--- Stored items ---
:::::
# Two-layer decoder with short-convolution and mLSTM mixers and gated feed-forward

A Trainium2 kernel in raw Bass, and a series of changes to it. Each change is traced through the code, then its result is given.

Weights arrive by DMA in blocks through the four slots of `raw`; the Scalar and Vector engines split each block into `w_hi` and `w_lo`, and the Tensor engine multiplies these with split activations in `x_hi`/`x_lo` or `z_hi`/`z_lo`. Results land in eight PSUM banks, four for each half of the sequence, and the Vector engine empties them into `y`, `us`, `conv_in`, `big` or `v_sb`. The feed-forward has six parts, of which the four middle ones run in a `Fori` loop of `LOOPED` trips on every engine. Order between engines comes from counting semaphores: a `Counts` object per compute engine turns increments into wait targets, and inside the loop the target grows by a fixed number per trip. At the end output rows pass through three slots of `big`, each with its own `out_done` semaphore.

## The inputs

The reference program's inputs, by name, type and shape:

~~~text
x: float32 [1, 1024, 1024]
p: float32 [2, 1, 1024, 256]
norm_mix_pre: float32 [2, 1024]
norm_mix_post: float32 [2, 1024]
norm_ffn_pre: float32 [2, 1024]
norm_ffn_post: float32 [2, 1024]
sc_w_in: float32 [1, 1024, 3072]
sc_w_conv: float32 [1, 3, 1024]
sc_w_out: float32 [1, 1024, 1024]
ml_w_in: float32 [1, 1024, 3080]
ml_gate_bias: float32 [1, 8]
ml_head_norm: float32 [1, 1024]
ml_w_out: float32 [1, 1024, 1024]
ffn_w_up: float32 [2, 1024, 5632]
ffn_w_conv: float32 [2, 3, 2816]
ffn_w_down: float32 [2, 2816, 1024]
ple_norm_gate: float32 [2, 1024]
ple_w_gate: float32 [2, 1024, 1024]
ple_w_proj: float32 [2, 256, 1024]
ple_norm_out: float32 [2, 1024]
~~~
:::::
Include both ends. Return the line holding "p: float32 [2, 1, 1024, 256]" and all lines after it in the records above, exactly as written.

p: float32 [2, 1, 1024, 256]
norm_mix_pre: float32 [2, 1024]
norm_mix_post: float32 [2, 1024]
norm_ffn_pre: float32 [2, 1024]
norm_ffn_post: float32 [2, 1024]
sc_w_in: float32 [1, 1024, 3072]
sc_w_conv: float32 [1, 3, 1024]
sc_w_out: float32 [1, 1024, 1024]
ml_w_in: float32 [1, 1024, 3080]
ml_gate_bias: float32 [1, 8]
ml_head_norm: float32 [1, 1024]
ml_w_out: float32 [1, 1024, 1024]
ffn_w_up: float32 [2, 1024, 5632]
ffn_w_conv: float32 [2, 3, 2816]
ffn_w_down: float32 [2, 2816, 1024]
ple_norm_gate: float32 [2, 1024]
ple_w_gate: float32 [2, 1024, 1024]
ple_w_proj: float32 [2, 256, 1024]
ple_norm_out: float32 [2, 1024]
~~~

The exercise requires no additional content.